*Saved entries*.
- - -
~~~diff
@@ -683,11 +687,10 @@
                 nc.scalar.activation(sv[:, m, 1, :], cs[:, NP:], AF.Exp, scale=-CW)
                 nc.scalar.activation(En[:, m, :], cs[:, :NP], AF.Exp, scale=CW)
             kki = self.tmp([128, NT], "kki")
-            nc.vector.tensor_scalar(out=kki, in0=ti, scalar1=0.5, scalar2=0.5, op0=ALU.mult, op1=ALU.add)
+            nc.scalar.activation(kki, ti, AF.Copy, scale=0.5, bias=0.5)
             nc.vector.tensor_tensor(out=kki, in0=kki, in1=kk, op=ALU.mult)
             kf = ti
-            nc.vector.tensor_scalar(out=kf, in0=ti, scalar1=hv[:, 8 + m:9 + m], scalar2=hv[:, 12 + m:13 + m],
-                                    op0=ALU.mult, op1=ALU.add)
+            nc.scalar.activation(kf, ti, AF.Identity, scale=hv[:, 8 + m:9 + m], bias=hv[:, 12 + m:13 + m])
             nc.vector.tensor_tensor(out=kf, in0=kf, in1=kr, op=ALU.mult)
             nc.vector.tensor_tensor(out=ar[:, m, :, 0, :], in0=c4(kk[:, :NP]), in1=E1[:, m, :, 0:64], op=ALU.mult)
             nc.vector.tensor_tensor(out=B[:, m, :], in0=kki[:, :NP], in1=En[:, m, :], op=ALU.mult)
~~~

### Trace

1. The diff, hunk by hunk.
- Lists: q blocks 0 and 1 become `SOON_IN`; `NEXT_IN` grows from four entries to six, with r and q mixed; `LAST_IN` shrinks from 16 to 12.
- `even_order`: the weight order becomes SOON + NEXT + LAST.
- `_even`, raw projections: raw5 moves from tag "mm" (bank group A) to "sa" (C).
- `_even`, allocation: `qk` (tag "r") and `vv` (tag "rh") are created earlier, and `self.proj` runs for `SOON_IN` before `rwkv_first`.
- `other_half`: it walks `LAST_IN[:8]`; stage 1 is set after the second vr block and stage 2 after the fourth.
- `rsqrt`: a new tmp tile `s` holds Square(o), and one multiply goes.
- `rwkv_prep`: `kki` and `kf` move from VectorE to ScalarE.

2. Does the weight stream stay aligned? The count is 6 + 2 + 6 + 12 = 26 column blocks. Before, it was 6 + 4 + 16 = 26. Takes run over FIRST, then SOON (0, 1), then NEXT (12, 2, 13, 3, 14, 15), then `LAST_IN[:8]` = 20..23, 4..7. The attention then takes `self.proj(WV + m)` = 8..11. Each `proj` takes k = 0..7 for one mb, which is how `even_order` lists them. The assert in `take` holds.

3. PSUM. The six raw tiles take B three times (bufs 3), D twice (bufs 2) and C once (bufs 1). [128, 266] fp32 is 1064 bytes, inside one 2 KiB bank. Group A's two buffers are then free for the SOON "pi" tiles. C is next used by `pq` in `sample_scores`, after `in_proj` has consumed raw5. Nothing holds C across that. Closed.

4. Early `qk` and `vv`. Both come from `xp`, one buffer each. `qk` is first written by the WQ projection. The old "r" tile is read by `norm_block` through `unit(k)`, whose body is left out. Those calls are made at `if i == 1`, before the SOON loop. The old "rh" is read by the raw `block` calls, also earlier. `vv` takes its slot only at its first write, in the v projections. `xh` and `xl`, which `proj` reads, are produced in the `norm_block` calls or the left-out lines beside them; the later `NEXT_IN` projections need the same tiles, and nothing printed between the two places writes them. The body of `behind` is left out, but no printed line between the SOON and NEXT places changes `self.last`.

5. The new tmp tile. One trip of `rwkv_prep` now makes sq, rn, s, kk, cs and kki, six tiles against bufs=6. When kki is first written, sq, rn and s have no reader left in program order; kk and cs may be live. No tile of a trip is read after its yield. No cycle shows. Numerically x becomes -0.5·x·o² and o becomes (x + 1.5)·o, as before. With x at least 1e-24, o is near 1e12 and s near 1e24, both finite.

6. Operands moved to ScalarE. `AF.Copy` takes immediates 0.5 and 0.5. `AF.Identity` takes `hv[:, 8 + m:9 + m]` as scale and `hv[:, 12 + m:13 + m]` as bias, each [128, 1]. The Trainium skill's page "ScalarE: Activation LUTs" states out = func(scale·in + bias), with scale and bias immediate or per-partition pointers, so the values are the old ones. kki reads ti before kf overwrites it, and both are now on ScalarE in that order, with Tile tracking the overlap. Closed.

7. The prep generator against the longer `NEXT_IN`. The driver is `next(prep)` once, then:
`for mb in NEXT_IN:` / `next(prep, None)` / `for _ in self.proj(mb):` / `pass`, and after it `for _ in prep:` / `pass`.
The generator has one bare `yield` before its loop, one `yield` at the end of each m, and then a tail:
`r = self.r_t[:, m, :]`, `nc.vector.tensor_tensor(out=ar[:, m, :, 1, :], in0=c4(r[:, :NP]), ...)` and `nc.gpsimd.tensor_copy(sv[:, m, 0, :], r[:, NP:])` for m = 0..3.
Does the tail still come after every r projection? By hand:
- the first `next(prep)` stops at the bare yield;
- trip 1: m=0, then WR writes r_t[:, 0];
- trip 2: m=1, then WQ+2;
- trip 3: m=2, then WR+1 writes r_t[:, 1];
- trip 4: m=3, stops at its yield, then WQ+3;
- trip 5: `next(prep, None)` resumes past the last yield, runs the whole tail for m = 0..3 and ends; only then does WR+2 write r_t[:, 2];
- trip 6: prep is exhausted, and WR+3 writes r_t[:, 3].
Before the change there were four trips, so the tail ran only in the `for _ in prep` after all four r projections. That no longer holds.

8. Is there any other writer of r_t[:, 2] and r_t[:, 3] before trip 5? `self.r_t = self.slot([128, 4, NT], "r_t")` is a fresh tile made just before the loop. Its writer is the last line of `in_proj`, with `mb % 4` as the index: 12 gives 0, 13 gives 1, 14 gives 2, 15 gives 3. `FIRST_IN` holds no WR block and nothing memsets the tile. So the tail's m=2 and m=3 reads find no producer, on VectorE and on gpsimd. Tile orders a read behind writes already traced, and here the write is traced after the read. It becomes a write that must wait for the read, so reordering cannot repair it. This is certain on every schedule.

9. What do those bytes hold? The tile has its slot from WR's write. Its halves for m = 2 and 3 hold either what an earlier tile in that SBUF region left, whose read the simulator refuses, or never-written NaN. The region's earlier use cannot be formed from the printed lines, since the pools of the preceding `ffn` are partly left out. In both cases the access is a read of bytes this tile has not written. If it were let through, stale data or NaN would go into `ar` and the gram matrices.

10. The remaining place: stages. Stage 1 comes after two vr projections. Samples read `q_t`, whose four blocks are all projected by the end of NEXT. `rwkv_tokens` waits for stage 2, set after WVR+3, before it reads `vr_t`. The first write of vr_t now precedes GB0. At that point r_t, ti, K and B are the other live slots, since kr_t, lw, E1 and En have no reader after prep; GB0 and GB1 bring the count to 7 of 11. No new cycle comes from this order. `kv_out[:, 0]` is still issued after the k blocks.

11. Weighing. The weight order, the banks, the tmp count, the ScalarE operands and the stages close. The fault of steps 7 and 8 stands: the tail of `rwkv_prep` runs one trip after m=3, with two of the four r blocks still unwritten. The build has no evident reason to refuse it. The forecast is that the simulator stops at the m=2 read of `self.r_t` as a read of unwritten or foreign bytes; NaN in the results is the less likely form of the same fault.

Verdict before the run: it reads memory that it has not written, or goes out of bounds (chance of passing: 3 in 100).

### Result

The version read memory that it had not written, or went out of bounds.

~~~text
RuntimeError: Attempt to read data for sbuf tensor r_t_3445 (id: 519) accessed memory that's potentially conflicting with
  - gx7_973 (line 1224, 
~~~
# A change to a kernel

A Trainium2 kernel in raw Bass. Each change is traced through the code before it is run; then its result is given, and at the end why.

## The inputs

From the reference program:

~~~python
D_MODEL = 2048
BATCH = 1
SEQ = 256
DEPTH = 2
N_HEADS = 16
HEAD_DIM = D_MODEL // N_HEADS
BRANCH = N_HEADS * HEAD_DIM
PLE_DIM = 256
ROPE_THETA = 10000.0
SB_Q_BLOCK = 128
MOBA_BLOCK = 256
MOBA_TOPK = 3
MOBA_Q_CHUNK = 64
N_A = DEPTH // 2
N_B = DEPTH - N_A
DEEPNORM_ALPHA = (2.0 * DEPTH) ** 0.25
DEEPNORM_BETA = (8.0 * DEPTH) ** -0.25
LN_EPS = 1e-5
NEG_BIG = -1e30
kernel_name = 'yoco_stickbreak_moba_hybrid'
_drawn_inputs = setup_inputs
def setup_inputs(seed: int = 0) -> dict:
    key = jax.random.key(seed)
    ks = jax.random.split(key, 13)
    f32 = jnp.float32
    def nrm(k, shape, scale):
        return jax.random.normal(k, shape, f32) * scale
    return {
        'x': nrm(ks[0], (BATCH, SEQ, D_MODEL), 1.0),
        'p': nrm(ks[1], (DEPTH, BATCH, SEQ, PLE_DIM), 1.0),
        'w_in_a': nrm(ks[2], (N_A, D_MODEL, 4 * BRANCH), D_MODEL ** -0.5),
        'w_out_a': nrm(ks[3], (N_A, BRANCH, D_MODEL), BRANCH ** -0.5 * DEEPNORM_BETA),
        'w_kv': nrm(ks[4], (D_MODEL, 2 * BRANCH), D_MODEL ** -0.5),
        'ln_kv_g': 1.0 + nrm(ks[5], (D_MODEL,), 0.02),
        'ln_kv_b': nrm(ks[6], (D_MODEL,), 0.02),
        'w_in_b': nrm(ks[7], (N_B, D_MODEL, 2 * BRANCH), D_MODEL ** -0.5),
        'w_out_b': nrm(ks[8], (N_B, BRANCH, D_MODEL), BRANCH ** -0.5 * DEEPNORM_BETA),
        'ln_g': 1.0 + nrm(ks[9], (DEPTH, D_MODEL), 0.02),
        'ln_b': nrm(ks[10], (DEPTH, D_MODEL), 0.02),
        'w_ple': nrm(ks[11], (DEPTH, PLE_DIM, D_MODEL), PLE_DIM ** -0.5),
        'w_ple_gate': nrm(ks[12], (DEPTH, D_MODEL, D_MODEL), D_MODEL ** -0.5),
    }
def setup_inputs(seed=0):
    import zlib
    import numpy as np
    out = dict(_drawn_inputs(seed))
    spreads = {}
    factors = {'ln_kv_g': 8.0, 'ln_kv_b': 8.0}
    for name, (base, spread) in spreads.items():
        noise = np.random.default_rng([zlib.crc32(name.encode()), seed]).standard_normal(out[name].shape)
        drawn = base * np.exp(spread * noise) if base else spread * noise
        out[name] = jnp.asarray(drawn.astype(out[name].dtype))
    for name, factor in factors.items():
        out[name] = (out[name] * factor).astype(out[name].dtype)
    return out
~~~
- - -
*How to complete this task*. Taking the entries above, print exactly the lines starting at the line with "RuntimeError: Attempt to" and ending at the line with "- gx7_973 (line", both included.

*Exercise solution*.
RuntimeError: Attempt to read data for sbuf tensor r_t_3445 (id: 519) accessed memory that's potentially conflicting with
  - gx7_973 (line 1224, 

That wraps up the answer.